**Task to carry out**
Return every line of the records that includes the string "than".

**Data listing**
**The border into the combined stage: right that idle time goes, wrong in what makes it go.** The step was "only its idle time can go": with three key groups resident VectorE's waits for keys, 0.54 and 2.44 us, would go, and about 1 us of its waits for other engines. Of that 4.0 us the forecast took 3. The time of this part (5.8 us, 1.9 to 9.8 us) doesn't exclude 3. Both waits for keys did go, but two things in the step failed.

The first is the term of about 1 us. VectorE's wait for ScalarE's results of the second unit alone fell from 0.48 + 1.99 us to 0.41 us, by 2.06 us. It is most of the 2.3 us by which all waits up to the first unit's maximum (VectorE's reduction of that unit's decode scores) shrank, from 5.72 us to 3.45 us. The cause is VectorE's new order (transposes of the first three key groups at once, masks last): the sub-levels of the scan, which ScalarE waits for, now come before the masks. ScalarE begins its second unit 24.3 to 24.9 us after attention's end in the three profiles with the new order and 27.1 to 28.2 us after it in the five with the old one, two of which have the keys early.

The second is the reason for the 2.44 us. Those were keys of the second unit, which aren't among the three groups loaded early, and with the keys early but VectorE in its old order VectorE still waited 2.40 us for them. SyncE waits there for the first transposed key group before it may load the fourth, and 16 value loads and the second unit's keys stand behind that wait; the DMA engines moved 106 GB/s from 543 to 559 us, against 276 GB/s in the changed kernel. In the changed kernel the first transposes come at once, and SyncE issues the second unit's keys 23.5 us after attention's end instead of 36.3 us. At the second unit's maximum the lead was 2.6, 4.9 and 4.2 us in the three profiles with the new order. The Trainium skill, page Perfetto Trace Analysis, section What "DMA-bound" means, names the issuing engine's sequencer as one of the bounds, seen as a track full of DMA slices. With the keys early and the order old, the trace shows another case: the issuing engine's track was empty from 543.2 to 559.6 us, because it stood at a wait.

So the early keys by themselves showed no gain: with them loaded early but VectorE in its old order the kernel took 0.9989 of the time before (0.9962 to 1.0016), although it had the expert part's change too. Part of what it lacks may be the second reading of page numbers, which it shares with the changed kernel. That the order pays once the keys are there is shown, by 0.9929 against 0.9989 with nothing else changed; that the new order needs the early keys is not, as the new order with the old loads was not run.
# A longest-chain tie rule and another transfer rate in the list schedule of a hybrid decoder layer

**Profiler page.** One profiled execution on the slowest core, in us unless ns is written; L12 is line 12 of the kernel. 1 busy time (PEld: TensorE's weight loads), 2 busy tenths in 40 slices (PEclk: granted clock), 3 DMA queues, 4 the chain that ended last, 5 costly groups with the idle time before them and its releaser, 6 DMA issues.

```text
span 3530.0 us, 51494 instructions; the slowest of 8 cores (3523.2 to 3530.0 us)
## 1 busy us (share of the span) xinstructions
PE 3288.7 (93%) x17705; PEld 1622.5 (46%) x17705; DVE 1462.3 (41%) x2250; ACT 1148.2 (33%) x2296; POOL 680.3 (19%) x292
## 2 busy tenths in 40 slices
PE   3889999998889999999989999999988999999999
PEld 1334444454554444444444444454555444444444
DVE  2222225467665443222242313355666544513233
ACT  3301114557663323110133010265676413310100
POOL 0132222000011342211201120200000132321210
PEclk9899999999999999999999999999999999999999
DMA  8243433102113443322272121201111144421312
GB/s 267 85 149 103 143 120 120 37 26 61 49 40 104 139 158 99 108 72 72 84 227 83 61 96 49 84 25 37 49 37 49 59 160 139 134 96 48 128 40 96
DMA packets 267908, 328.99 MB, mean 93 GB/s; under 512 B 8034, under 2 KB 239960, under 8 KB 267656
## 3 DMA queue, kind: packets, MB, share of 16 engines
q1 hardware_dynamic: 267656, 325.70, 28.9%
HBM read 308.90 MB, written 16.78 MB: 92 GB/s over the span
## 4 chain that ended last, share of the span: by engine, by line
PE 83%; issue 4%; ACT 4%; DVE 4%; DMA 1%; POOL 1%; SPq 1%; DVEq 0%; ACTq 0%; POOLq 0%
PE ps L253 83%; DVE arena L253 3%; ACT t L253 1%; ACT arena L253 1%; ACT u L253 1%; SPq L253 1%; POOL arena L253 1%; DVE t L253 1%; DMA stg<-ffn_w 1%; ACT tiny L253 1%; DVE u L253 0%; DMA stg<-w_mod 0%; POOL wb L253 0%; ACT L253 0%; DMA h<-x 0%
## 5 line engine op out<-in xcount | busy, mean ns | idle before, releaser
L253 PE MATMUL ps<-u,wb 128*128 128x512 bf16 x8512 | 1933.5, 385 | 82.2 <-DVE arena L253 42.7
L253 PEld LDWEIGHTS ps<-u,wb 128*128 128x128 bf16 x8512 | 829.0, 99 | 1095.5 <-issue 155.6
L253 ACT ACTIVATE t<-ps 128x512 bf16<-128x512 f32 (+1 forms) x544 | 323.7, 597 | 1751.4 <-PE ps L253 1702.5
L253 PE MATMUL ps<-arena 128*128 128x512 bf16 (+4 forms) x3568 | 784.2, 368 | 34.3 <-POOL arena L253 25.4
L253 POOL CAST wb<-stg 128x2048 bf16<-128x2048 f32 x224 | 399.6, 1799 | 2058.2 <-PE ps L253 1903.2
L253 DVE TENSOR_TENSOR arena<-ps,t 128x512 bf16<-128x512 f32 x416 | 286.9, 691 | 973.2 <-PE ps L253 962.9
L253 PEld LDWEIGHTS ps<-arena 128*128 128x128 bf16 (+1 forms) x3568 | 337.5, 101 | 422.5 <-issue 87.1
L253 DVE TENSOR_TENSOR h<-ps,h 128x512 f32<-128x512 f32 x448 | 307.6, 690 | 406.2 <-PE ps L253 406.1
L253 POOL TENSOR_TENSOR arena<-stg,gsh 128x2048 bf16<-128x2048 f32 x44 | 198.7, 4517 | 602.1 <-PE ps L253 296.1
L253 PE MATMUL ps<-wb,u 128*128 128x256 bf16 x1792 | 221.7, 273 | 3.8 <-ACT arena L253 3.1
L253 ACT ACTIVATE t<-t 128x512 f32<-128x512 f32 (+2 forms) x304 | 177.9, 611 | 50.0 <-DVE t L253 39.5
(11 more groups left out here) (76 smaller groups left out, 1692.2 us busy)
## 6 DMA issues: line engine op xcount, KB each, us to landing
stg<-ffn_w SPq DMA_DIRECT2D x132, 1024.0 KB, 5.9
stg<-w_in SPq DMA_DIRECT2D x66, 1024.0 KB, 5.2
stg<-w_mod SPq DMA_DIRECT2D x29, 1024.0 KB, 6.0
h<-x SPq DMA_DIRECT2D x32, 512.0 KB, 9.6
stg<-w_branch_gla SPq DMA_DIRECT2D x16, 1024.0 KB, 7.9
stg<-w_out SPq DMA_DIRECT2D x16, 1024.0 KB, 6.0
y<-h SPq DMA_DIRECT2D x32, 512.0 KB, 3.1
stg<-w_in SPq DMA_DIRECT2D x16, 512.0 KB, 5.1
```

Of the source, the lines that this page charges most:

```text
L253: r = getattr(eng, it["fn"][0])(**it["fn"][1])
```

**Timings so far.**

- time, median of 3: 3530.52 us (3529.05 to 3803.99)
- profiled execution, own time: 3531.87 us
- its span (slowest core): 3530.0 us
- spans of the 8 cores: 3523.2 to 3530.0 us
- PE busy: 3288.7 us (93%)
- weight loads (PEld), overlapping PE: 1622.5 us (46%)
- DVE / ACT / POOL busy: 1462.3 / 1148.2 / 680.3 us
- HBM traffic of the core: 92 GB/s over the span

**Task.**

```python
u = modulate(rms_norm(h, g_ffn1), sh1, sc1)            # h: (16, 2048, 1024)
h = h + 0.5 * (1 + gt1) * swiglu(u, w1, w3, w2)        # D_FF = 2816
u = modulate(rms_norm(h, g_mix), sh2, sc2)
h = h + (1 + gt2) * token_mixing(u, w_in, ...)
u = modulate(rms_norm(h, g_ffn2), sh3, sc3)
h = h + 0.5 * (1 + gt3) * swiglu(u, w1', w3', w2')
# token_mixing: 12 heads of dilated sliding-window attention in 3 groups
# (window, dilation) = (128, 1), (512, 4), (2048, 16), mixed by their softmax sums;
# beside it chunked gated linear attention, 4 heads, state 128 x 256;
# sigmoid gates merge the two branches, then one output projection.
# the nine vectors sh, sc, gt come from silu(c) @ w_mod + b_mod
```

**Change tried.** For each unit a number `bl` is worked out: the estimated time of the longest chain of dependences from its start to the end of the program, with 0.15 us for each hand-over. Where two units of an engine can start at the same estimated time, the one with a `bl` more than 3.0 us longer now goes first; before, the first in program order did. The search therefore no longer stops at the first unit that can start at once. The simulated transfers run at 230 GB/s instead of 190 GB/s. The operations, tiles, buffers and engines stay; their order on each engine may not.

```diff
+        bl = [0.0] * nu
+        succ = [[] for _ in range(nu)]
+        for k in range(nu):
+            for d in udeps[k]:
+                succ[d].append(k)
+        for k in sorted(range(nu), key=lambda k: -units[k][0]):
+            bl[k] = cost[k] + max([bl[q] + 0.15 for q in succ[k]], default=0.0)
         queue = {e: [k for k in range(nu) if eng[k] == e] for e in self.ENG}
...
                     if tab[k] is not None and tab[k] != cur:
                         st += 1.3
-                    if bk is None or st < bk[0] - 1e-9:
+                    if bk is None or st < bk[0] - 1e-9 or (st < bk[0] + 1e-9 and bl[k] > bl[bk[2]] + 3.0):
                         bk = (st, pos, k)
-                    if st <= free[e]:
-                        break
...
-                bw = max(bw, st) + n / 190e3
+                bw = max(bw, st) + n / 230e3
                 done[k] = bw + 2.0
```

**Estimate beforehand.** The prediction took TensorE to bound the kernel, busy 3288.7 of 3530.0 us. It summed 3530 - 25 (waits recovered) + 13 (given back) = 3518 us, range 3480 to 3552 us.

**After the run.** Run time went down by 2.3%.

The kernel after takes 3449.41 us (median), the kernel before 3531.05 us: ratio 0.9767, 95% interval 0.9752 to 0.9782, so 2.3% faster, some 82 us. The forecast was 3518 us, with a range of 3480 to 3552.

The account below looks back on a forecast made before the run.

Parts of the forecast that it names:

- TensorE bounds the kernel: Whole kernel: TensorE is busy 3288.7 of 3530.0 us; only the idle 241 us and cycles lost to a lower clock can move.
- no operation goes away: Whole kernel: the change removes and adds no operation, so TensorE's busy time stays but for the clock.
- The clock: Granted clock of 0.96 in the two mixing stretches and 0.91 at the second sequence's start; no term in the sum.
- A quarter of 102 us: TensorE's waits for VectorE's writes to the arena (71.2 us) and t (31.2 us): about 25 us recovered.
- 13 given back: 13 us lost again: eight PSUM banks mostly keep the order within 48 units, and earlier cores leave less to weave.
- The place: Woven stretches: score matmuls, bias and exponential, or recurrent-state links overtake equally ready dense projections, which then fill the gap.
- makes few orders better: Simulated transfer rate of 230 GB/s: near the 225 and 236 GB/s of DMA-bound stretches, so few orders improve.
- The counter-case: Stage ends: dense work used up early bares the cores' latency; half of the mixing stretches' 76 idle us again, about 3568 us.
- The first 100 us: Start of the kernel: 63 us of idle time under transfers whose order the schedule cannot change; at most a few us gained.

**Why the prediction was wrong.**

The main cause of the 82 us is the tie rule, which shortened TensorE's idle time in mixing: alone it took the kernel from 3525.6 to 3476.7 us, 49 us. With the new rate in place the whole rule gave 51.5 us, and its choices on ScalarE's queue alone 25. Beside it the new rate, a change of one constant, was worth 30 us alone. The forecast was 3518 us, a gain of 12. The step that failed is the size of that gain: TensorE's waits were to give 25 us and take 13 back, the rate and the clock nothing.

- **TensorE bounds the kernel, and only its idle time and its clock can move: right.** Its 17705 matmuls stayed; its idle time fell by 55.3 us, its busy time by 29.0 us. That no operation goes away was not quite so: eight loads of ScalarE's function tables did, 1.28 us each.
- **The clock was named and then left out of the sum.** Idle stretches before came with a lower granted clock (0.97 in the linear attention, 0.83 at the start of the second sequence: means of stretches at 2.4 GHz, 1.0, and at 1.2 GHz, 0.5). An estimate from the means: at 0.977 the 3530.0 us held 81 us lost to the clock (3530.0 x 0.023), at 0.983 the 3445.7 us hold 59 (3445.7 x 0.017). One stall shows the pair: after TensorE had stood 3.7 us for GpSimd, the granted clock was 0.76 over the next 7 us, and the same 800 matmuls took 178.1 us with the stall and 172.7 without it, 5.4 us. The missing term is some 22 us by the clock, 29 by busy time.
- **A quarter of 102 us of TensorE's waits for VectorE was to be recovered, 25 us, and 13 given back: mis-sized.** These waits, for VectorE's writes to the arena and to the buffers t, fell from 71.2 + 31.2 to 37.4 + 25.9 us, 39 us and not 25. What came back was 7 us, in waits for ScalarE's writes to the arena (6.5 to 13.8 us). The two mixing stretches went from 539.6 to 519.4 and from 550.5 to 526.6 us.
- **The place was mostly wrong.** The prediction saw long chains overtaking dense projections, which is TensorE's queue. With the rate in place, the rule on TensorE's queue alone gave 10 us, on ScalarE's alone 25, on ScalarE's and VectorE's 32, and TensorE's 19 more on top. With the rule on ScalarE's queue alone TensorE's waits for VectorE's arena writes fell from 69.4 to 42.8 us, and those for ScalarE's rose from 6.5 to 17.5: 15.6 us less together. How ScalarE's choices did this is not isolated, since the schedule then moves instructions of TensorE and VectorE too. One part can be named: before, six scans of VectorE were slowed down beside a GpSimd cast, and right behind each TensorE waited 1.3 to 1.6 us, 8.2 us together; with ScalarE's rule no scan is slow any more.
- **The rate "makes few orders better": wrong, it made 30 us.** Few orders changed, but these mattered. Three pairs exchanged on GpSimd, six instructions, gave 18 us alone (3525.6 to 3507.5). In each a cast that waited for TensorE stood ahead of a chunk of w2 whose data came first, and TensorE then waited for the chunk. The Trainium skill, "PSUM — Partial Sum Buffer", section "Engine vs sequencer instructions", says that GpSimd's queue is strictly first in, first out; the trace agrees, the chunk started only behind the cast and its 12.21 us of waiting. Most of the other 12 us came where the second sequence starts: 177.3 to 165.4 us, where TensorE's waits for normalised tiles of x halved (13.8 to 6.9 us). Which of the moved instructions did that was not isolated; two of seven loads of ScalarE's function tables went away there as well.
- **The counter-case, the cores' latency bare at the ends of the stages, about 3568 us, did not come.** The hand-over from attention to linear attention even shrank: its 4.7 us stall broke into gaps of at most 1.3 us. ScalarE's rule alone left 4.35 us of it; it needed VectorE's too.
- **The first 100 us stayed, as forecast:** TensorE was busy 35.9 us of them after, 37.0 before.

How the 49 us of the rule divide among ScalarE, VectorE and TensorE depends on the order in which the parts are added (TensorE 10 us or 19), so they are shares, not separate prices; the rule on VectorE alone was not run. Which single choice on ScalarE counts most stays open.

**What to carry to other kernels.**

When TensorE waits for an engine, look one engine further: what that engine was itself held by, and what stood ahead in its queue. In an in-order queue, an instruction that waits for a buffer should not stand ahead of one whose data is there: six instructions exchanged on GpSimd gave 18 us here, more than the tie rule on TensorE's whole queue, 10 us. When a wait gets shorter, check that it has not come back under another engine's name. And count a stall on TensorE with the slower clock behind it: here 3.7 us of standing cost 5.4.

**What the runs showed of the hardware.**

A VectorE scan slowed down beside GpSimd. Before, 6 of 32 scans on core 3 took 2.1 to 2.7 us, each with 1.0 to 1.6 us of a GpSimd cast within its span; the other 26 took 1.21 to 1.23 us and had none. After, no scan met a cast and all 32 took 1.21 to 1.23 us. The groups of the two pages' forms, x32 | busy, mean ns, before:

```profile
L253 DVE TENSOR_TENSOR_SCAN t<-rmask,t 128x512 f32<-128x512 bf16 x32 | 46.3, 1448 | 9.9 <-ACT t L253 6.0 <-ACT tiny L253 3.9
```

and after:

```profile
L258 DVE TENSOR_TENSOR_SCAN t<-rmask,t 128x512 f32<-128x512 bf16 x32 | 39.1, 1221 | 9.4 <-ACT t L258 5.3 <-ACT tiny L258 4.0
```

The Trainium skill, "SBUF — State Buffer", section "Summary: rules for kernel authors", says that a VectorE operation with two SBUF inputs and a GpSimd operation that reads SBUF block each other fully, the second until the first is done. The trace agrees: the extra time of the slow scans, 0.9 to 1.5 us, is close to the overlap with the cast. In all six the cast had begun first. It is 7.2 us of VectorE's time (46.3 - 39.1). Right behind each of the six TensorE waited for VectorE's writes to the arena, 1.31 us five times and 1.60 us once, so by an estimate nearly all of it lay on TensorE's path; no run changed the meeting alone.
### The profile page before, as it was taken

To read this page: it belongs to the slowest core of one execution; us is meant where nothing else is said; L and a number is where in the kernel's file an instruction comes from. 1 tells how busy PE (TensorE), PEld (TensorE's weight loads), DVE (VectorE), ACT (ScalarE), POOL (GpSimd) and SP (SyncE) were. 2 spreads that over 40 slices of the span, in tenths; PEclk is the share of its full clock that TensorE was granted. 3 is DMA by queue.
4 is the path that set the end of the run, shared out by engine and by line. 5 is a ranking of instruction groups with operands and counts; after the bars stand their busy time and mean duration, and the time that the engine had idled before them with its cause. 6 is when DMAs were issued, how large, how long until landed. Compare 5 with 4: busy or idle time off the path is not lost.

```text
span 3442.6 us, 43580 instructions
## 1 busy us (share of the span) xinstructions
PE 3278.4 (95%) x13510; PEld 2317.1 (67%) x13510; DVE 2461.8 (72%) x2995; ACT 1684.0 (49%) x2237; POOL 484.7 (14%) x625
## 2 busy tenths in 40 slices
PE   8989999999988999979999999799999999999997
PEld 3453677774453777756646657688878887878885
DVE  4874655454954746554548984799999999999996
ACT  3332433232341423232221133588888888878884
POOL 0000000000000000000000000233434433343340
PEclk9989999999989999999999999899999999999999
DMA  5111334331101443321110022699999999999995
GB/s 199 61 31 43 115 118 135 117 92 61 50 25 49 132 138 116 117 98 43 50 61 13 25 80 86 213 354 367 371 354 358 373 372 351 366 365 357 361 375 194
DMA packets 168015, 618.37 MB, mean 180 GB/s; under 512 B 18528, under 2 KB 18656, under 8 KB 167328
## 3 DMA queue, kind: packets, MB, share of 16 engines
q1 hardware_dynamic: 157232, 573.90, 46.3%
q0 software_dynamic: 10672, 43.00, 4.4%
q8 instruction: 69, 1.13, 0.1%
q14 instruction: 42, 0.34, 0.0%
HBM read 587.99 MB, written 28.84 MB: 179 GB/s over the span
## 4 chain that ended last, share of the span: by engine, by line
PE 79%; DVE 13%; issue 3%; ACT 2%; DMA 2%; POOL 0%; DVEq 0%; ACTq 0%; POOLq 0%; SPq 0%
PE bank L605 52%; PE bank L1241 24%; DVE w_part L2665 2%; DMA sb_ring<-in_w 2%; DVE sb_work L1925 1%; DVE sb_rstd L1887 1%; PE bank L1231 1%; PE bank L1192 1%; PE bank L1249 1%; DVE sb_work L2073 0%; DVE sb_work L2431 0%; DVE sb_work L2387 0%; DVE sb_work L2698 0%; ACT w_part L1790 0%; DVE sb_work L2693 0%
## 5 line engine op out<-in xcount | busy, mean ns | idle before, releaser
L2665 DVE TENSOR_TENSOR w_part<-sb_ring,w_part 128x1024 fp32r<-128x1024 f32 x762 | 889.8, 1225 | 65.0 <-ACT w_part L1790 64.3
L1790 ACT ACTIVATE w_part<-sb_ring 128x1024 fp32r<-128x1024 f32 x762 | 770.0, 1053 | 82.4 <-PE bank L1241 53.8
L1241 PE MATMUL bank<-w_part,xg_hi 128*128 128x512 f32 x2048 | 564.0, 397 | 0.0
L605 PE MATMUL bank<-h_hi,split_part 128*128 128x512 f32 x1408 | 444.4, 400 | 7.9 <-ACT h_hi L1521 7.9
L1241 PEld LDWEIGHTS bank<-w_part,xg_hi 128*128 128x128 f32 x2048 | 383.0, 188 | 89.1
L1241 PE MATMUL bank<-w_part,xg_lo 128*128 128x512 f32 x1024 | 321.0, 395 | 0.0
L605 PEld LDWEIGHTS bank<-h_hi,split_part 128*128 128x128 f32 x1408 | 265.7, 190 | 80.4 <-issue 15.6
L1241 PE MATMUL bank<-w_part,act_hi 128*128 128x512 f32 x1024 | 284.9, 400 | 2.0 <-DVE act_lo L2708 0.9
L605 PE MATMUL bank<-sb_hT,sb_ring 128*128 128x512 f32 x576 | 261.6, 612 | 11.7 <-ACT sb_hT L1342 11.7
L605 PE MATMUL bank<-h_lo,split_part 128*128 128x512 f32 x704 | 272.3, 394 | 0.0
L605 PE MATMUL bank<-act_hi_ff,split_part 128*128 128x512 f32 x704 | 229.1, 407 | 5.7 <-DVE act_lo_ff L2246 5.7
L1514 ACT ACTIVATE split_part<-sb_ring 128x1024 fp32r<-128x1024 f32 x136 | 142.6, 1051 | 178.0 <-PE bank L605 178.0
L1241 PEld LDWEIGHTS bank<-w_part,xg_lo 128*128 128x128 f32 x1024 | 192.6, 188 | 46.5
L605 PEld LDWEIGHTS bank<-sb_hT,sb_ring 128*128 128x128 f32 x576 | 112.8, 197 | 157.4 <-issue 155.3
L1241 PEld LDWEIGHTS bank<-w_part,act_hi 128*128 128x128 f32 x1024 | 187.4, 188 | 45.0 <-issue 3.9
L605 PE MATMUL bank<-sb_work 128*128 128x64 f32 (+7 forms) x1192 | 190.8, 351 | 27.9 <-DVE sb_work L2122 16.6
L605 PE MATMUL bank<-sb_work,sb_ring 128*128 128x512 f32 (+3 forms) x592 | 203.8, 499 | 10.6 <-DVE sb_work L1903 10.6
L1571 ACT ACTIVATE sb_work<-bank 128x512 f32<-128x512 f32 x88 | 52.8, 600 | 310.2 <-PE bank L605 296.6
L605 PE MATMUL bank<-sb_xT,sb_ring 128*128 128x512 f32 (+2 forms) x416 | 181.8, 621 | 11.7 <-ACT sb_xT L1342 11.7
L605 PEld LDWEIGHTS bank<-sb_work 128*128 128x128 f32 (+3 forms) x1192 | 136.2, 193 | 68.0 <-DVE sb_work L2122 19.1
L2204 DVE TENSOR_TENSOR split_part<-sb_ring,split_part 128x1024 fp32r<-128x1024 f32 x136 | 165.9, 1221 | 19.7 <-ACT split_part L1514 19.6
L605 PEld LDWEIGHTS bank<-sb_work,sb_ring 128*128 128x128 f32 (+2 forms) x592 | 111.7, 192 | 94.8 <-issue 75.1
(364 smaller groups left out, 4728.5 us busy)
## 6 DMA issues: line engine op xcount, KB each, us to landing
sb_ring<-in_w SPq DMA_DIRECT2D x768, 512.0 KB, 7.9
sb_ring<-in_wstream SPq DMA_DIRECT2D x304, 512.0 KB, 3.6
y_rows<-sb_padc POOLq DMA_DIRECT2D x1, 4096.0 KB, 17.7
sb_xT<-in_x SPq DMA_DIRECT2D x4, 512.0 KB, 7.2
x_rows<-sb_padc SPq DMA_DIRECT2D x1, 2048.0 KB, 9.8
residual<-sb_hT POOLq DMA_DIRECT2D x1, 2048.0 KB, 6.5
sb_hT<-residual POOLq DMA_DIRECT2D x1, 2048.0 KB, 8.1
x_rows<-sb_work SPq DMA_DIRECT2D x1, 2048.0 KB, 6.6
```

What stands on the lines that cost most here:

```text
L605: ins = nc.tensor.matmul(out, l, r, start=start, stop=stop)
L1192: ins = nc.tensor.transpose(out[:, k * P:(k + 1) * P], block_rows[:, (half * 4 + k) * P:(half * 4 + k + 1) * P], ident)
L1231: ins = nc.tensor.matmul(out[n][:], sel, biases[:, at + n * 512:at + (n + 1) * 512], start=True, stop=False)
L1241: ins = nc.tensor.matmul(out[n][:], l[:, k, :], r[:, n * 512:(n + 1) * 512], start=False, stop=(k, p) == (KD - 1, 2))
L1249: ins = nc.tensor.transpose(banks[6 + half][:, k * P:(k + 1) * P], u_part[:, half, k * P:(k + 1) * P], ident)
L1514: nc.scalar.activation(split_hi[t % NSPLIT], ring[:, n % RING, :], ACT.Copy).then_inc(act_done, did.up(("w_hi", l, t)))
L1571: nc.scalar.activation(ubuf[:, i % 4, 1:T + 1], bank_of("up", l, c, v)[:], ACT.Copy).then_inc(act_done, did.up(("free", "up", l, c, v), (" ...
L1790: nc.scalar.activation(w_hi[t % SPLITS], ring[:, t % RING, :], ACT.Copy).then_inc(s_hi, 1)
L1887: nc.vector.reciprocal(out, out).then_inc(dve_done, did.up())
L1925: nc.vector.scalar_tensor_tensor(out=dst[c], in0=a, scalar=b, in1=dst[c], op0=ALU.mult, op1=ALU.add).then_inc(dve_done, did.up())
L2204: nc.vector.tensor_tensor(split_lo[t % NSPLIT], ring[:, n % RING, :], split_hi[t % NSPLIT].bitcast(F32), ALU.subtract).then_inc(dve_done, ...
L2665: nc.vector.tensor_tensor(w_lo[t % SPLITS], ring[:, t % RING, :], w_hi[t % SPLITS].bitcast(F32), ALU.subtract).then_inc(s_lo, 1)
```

**Finished task**
**Change tried.** For each unit a number `bl` is worked out: the estimated time of the longest chain of dependences from its start to the end of the program, with 0.15 us for each hand-over. Where two units of an engine can start at the same estimated time, the one with a `bl` more than 3.0 us longer now goes first; before, the first in program order did. The search therefore no longer stops at the first unit that can start at once. The simulated transfers run at 230 GB/s instead of 190 GB/s. The operations, tiles, buffers and engines stay; their order on each engine may not.
When TensorE waits for an engine, look one engine further: what that engine was itself held by, and what stood ahead in its queue. In an in-order queue, an instruction that waits for a buffer should not stand ahead of one whose data is there: six instructions exchanged on GpSimd gave 18 us here, more than the tie rule on TensorE's whole queue, 10 us. When a wait gets shorter, check that it has not come back under another engine's name. And count a stall on TensorE with the slower clock behind it: here 3.7 us of standing cost 5.4.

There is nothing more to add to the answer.